[Opening THE DATA section]

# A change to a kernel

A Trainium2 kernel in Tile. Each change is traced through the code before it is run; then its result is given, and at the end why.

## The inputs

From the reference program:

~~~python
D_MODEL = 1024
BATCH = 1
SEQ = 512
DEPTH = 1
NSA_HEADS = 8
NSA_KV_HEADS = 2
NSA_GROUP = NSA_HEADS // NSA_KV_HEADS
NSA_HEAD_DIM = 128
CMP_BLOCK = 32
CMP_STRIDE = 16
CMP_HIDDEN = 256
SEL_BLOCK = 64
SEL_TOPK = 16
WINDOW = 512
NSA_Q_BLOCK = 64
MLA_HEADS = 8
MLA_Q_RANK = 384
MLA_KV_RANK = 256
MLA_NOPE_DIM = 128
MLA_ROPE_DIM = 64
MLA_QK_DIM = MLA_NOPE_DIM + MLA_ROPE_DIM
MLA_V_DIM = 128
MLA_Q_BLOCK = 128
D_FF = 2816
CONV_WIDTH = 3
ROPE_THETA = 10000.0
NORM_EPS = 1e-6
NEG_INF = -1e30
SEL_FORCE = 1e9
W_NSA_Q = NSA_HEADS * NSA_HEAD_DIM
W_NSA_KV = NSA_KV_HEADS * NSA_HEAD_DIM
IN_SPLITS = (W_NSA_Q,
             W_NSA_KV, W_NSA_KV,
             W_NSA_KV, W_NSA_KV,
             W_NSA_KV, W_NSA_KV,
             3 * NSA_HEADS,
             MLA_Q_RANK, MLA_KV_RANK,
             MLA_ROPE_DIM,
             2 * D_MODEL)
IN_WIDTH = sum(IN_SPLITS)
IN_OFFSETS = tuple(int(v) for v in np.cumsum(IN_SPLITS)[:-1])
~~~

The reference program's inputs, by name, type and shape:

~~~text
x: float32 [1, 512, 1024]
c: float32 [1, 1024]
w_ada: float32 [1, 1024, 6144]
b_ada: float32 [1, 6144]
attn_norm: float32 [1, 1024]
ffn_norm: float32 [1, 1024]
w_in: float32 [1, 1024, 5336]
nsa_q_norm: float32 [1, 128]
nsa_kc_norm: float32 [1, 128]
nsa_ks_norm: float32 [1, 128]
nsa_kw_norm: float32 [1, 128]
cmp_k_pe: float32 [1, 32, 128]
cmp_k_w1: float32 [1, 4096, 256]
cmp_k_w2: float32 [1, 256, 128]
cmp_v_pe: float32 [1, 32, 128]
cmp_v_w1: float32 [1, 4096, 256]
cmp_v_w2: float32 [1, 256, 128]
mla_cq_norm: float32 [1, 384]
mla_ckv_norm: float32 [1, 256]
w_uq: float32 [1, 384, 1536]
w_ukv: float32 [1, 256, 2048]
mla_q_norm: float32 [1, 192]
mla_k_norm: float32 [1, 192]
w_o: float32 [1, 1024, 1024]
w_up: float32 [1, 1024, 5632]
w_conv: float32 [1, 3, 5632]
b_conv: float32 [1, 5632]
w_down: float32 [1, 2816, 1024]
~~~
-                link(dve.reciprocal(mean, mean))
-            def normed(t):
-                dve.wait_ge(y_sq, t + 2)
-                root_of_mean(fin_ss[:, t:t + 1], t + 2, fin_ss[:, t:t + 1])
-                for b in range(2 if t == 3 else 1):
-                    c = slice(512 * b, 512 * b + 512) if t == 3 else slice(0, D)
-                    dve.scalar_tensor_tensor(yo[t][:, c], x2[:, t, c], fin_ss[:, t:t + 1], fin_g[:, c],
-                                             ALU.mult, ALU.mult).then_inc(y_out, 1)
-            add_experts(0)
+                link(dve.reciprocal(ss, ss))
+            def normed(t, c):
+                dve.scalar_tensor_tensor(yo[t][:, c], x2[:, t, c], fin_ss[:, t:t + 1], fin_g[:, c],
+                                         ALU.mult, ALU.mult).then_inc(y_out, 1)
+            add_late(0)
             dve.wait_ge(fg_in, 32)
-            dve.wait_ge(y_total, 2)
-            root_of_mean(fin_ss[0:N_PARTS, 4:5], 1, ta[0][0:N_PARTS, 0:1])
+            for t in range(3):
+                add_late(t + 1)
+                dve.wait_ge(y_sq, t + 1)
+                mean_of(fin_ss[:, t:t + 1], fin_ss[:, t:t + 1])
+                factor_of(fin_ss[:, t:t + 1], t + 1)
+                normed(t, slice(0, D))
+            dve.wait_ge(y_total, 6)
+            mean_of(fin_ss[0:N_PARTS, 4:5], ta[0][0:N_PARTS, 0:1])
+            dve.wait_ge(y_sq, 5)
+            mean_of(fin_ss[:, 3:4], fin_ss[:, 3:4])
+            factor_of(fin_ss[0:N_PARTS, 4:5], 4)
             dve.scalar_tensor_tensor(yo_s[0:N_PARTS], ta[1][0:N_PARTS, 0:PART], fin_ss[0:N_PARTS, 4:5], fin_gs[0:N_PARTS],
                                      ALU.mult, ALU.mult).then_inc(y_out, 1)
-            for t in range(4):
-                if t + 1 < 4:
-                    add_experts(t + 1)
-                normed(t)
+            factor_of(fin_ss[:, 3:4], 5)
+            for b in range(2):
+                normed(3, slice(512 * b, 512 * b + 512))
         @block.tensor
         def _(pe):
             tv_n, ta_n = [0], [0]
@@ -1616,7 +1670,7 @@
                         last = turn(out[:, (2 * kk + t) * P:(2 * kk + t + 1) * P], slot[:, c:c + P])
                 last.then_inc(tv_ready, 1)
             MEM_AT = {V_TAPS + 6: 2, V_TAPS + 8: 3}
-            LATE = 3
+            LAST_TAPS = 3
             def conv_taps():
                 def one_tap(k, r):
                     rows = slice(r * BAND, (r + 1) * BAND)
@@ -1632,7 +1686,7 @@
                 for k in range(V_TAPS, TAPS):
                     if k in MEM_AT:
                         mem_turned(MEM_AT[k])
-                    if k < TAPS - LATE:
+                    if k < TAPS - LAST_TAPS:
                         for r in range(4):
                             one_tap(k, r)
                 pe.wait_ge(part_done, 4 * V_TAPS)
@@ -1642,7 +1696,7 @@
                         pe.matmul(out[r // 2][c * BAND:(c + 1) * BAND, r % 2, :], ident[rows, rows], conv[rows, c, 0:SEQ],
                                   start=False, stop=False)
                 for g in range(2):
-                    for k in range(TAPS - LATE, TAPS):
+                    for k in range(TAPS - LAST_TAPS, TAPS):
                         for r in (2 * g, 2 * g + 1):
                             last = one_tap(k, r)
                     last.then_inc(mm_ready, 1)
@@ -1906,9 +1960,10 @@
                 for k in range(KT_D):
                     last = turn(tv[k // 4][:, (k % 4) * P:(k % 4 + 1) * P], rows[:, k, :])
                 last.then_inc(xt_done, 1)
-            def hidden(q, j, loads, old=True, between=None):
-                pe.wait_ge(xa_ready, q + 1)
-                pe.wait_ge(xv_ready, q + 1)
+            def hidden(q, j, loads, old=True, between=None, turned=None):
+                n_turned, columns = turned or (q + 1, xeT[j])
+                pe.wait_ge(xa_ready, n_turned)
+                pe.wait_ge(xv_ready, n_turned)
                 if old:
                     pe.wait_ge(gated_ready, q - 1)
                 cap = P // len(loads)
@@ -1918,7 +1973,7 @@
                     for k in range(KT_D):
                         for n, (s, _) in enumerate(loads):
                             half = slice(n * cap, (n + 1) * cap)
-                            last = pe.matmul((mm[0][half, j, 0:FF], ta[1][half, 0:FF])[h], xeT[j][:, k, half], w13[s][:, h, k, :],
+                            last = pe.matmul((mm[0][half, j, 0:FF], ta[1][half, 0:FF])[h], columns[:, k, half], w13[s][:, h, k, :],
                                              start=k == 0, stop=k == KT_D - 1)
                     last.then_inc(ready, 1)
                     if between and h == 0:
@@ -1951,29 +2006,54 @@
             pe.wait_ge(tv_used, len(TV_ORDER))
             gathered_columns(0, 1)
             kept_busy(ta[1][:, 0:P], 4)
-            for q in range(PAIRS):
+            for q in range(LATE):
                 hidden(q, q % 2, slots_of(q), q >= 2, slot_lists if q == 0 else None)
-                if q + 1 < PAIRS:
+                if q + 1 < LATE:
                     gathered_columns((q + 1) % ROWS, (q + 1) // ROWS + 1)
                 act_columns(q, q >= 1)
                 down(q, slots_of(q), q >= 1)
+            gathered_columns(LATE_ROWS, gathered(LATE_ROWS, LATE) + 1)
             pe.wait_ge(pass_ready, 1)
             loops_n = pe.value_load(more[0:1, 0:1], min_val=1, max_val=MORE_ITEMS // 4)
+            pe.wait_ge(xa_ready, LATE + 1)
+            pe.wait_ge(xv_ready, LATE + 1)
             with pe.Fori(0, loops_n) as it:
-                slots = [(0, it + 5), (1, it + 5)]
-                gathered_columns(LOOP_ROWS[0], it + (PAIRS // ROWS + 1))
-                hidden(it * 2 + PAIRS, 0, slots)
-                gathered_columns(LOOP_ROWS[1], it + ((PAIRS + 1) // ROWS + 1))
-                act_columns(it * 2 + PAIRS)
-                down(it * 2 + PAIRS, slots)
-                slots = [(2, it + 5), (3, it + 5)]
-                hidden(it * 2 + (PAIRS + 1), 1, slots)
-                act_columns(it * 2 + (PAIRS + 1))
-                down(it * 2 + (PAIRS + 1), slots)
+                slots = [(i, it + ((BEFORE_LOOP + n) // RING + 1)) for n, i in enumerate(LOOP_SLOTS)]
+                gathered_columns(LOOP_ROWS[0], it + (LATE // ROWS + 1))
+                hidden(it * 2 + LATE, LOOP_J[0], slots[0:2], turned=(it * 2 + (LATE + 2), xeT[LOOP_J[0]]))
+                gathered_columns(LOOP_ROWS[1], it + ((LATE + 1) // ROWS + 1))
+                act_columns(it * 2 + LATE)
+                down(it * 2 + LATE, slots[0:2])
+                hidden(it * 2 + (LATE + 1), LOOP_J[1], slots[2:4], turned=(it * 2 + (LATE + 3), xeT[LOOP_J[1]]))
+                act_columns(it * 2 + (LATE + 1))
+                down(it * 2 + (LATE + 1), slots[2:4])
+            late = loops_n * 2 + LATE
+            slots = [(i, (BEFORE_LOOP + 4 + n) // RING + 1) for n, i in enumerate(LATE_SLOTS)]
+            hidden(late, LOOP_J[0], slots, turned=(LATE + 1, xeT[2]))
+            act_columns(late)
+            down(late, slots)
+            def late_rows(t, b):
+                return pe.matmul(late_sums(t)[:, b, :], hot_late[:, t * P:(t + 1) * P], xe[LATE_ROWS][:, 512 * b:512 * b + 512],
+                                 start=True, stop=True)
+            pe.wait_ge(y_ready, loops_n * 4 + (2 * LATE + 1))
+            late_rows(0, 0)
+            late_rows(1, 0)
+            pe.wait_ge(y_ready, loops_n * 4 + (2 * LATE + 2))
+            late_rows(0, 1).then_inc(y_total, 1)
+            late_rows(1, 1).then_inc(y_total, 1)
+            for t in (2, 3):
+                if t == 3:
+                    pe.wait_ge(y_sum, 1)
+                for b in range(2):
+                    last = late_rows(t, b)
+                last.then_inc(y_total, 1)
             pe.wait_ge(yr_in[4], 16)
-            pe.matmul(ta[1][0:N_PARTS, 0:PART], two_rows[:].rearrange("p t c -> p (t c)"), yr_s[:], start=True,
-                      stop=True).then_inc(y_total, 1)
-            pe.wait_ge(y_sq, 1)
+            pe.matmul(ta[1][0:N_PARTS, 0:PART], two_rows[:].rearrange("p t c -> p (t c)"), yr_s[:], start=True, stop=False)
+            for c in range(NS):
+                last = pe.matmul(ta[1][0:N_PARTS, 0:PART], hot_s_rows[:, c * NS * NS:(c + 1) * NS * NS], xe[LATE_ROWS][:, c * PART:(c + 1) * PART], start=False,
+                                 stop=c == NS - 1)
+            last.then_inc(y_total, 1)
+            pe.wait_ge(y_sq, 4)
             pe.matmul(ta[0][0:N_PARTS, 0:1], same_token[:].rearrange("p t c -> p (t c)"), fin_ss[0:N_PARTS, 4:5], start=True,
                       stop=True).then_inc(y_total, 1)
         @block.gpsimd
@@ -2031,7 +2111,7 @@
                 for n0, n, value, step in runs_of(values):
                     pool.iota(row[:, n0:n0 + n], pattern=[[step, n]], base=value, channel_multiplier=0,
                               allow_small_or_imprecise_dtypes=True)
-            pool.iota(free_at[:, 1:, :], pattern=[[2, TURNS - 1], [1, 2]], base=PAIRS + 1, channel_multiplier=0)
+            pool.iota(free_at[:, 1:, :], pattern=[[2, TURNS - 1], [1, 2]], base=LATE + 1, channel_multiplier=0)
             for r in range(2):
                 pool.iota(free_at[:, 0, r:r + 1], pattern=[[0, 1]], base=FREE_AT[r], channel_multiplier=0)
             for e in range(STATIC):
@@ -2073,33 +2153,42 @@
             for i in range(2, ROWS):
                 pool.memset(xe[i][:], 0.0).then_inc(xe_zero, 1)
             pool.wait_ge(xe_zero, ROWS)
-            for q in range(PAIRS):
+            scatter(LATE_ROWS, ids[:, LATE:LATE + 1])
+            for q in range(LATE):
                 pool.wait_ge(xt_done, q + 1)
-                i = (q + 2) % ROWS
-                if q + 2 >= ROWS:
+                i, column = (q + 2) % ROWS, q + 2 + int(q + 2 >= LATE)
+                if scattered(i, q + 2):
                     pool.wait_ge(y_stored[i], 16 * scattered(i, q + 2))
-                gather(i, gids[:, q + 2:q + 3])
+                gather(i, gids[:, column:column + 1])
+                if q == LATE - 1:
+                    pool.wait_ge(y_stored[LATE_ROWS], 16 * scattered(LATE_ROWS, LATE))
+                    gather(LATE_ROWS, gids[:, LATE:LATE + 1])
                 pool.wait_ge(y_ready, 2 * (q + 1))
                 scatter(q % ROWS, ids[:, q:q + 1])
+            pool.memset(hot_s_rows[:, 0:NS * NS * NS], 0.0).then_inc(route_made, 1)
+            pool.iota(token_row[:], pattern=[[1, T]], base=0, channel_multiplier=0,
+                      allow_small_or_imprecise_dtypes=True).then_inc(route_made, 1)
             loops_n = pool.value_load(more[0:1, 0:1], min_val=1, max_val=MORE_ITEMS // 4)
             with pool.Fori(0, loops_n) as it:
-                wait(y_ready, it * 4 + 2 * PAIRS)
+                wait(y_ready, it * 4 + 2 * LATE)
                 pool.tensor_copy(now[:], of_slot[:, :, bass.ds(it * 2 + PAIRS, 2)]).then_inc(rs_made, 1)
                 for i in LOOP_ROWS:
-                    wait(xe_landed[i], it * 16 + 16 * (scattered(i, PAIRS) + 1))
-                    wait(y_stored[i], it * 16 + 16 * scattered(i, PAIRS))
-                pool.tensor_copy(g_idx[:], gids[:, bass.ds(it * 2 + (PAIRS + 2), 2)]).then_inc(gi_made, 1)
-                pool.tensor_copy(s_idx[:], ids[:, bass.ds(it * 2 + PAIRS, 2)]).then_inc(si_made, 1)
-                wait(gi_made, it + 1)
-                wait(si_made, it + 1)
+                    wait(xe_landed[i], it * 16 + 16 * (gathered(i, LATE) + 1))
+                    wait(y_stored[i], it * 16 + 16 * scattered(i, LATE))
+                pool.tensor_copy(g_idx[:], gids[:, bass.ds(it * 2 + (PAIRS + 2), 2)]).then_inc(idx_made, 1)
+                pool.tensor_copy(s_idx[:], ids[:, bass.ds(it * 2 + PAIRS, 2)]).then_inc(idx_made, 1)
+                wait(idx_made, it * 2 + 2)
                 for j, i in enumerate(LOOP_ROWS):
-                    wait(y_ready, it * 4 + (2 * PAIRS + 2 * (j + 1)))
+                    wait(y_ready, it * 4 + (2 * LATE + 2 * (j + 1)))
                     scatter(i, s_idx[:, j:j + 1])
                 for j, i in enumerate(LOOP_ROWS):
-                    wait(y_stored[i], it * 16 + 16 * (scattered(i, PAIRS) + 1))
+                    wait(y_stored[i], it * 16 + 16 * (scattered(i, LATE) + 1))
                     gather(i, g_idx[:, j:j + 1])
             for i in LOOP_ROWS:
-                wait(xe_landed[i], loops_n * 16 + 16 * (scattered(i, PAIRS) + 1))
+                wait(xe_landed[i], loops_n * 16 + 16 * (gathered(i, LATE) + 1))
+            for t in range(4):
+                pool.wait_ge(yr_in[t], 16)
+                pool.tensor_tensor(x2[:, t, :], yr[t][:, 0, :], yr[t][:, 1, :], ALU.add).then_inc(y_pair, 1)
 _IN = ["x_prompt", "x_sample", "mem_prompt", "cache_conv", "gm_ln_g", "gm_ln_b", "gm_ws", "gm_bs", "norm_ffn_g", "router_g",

[Closing THE DATA section]

REQUIRED WORK
Would you print exactly, and only, the lines of the data above from the line with "late_rows(0, 1).then_inc(y_total, 1)" through the line with "-2073,33 +2153,42 @@", inclusive?

TASK RESULT
+            late_rows(0, 1).then_inc(y_total, 1)
+            late_rows(1, 1).then_inc(y_total, 1)
+            for t in (2, 3):
+                if t == 3:
+                    pe.wait_ge(y_sum, 1)
+                for b in range(2):
+                    last = late_rows(t, b)
+                last.then_inc(y_total, 1)
             pe.wait_ge(yr_in[4], 16)
-            pe.matmul(ta[1][0:N_PARTS, 0:PART], two_rows[:].rearrange("p t c -> p (t c)"), yr_s[:], start=True,
-                      stop=True).then_inc(y_total, 1)
-            pe.wait_ge(y_sq, 1)
+            pe.matmul(ta[1][0:N_PARTS, 0:PART], two_rows[:].rearrange("p t c -> p (t c)"), yr_s[:], start=True, stop=False)
+            for c in range(NS):
+                last = pe.matmul(ta[1][0:N_PARTS, 0:PART], hot_s_rows[:, c * NS * NS:(c + 1) * NS * NS], xe[LATE_ROWS][:, c * PART:(c + 1) * PART], start=False,
+                                 stop=c == NS - 1)
+            last.then_inc(y_total, 1)
+            pe.wait_ge(y_sq, 4)
             pe.matmul(ta[0][0:N_PARTS, 0:1], same_token[:].rearrange("p t c -> p (t c)"), fin_ss[0:N_PARTS, 4:5], start=True,
                       stop=True).then_inc(y_total, 1)
         @block.gpsimd
@@ -2031,7 +2111,7 @@
                 for n0, n, value, step in runs_of(values):
                     pool.iota(row[:, n0:n0 + n], pattern=[[step, n]], base=value, channel_multiplier=0,
                               allow_small_or_imprecise_dtypes=True)
-            pool.iota(free_at[:, 1:, :], pattern=[[2, TURNS - 1], [1, 2]], base=PAIRS + 1, channel_multiplier=0)
+            pool.iota(free_at[:, 1:, :], pattern=[[2, TURNS - 1], [1, 2]], base=LATE + 1, channel_multiplier=0)
             for r in range(2):
                 pool.iota(free_at[:, 0, r:r + 1], pattern=[[0, 1]], base=FREE_AT[r], channel_multiplier=0)
             for e in range(STATIC):
@@ -2073,33 +2153,42 @@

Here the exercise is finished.